WORK REQUEST -> Please copy out the entries below exactly, beginning with the line that contains "mla and swa." and ending with the line that contains "- Pool: the", and include nothing outside that span.

Saved entries

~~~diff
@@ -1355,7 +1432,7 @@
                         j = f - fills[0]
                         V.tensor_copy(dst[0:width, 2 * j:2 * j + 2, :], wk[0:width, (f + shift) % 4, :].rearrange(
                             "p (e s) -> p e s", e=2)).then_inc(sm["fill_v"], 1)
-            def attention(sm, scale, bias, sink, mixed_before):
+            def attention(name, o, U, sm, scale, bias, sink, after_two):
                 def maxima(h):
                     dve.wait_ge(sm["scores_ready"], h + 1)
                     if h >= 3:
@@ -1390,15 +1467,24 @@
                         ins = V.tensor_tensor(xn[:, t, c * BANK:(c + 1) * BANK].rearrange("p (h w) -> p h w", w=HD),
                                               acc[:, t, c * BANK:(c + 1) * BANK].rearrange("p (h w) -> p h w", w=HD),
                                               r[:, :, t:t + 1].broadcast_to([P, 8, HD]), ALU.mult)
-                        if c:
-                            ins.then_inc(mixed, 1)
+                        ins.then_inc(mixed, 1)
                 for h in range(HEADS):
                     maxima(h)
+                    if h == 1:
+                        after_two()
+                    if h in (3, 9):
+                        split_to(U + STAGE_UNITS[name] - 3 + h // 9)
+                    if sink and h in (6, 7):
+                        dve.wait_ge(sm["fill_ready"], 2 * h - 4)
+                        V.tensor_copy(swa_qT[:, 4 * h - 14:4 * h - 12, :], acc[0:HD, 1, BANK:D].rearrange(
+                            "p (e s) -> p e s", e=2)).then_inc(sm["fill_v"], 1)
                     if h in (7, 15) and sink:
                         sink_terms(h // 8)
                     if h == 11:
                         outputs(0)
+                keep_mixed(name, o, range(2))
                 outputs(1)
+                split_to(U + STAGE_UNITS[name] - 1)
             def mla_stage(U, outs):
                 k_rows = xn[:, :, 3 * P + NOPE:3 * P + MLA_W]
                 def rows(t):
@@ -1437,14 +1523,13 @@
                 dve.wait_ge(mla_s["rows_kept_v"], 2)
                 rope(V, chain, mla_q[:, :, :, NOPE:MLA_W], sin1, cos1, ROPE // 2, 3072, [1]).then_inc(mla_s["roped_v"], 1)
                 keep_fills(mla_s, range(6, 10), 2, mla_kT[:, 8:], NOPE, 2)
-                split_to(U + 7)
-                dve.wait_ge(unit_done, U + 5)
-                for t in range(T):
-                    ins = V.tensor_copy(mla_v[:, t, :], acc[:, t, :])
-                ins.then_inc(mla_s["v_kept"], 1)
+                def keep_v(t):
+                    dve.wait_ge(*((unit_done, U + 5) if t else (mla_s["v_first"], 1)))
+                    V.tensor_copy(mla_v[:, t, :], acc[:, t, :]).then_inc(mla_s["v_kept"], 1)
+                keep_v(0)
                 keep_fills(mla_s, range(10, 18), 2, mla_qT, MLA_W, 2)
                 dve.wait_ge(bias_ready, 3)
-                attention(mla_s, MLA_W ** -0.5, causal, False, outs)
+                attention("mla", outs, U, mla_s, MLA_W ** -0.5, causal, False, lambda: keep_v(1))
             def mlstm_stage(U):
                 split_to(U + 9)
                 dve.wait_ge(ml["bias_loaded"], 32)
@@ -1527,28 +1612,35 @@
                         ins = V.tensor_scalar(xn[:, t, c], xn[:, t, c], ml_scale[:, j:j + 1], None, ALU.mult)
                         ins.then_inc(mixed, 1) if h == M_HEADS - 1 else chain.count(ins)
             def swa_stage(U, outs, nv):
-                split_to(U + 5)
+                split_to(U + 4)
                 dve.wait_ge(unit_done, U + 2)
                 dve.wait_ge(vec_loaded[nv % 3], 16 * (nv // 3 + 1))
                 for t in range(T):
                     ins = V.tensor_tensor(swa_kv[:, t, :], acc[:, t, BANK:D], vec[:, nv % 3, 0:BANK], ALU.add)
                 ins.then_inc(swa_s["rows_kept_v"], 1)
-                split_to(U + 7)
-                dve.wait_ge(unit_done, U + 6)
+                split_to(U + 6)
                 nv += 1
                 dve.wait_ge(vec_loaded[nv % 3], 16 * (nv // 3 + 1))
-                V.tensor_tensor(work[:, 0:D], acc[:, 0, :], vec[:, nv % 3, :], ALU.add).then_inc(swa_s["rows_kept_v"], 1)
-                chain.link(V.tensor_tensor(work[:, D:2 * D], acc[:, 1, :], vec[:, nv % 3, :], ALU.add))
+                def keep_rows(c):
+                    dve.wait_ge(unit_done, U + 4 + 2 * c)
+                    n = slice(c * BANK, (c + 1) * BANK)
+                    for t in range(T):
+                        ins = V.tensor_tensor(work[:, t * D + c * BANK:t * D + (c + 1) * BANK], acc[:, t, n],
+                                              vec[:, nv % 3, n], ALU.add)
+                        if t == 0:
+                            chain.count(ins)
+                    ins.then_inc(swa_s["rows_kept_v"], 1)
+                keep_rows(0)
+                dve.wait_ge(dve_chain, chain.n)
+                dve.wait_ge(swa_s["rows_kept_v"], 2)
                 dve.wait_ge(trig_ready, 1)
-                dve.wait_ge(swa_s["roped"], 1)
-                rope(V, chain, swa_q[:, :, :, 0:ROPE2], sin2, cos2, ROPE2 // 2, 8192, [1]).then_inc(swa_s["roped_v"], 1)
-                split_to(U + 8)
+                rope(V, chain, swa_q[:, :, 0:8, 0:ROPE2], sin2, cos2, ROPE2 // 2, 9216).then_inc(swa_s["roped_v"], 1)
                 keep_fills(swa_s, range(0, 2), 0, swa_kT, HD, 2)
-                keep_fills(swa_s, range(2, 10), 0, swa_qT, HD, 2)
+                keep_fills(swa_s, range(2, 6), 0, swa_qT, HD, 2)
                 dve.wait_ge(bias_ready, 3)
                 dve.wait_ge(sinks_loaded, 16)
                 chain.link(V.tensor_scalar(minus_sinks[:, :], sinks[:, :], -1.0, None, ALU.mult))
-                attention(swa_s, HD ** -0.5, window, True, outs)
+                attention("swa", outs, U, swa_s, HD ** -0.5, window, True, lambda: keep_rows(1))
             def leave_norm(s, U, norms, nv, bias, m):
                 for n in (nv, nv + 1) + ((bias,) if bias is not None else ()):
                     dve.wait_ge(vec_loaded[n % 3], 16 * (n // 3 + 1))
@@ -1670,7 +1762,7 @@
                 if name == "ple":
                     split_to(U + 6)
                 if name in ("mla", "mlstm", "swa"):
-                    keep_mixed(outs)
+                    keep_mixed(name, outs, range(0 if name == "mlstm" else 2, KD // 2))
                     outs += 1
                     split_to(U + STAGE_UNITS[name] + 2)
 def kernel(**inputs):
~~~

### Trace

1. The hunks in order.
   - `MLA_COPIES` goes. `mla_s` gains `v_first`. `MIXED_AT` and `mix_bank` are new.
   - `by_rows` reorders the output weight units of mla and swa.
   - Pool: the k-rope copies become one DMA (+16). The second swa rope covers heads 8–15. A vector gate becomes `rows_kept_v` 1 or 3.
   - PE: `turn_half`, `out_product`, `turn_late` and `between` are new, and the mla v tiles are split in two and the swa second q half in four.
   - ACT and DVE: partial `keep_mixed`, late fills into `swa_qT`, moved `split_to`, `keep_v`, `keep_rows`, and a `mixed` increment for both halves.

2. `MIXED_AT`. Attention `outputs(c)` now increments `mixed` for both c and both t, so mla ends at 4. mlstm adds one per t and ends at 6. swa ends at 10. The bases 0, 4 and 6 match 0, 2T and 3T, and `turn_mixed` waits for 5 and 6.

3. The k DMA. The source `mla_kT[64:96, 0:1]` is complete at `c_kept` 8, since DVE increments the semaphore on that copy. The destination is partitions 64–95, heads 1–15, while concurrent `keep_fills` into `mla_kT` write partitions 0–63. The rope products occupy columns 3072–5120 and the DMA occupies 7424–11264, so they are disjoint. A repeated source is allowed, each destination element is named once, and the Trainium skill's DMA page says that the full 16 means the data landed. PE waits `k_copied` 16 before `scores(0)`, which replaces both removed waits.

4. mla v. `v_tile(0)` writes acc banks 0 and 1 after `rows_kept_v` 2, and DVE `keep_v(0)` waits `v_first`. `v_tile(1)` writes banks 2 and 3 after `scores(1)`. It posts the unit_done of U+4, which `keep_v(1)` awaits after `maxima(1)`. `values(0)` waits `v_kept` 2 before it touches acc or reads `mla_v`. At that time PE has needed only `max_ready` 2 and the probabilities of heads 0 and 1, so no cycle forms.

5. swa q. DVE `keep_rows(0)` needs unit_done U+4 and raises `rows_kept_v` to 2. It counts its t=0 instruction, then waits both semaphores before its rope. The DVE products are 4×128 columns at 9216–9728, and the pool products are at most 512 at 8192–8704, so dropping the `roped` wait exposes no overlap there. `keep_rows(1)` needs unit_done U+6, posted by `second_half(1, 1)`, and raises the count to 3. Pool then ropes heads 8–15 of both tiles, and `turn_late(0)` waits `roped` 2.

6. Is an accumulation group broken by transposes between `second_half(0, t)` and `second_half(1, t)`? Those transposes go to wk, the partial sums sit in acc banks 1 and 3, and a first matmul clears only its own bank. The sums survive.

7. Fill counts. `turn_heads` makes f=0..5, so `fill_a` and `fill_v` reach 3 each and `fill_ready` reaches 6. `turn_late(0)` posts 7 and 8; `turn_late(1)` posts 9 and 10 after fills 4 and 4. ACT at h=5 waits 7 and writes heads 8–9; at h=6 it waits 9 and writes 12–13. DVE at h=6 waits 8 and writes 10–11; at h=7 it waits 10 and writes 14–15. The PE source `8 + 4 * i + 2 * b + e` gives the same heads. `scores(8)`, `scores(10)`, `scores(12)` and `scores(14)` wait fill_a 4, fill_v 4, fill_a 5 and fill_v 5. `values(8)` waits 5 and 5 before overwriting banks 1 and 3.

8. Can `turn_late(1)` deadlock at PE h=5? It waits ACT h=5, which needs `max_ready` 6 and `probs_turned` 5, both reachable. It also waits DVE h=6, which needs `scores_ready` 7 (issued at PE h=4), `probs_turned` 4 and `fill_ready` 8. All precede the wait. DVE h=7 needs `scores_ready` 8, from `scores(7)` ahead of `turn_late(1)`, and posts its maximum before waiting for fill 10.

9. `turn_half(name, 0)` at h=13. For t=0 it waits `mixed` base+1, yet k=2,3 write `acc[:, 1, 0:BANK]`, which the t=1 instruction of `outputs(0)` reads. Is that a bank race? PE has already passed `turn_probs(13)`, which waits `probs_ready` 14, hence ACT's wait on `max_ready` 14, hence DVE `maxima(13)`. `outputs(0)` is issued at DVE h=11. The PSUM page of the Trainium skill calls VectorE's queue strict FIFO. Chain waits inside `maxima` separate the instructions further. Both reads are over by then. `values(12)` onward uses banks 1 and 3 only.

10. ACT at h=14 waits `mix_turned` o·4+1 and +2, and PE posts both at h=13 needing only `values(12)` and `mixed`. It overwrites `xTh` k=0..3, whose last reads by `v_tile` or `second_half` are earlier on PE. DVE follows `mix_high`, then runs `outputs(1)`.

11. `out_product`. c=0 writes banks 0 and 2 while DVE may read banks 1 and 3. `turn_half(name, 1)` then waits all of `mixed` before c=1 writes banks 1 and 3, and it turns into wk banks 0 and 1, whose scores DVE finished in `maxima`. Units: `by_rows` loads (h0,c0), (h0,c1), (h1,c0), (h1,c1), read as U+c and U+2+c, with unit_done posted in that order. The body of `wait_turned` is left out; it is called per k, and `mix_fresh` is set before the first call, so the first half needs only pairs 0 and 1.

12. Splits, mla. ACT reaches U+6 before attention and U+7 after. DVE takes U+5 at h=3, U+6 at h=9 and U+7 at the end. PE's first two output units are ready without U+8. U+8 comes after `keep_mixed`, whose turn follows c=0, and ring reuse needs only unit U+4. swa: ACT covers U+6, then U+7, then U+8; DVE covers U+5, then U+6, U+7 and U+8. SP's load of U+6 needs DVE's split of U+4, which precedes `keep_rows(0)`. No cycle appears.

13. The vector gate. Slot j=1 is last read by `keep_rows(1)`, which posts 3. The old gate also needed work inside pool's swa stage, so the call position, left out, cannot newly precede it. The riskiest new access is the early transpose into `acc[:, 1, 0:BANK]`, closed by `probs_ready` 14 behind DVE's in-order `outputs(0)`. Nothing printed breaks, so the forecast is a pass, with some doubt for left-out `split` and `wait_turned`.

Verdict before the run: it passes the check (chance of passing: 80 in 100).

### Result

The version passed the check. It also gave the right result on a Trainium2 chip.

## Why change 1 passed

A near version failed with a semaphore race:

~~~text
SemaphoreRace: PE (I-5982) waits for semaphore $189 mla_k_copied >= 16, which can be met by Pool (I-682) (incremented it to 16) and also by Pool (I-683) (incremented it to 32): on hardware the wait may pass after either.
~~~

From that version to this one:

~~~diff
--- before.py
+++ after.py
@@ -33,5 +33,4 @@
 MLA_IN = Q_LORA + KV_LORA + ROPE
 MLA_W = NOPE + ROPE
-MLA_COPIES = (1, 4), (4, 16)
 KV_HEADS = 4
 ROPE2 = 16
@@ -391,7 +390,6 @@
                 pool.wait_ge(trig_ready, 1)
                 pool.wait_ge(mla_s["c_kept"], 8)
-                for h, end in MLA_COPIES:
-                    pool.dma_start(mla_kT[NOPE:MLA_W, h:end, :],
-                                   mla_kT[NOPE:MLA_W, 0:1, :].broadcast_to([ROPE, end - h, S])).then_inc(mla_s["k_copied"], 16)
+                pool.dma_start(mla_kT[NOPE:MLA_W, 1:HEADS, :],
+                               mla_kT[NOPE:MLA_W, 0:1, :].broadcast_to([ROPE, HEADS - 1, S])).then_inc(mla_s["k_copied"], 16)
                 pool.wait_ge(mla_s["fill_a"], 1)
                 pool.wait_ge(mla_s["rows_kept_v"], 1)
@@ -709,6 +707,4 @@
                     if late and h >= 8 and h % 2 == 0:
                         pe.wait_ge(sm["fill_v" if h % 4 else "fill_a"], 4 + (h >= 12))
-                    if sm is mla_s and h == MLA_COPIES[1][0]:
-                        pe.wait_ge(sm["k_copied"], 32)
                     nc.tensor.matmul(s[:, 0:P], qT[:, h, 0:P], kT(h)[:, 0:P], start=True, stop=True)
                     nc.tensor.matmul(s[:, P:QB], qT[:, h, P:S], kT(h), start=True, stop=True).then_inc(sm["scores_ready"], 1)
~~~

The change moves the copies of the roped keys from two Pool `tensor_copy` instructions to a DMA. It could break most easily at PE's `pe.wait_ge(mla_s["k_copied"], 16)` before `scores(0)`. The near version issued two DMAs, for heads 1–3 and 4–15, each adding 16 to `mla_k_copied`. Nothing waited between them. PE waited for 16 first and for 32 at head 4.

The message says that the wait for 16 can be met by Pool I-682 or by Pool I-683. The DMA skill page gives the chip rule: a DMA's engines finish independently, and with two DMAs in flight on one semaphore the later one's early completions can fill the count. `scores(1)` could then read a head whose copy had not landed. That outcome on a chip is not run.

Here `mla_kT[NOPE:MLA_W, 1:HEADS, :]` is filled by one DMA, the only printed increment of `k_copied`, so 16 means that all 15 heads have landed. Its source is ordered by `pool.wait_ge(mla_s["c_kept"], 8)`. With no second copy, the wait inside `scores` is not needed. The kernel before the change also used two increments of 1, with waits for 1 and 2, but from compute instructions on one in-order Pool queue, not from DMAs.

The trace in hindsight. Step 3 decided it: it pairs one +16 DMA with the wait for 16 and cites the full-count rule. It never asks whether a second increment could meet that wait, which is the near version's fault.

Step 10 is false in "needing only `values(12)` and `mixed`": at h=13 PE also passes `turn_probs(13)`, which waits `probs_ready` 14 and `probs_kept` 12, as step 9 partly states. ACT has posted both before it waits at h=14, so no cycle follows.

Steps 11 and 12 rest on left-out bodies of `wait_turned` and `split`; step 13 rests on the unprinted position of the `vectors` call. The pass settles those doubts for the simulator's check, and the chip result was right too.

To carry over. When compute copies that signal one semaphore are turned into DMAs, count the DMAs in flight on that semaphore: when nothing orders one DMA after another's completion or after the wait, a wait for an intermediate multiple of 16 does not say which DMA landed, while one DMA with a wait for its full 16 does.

RESPONSE BOX ->
   - `by_rows` reorders the output weight units of mla and swa.
   - Pool: the k-rope copies become one DMA (+16). The second swa rope covers heads 8–15. A vector gate becomes `rows_kept_v` 1 or 3.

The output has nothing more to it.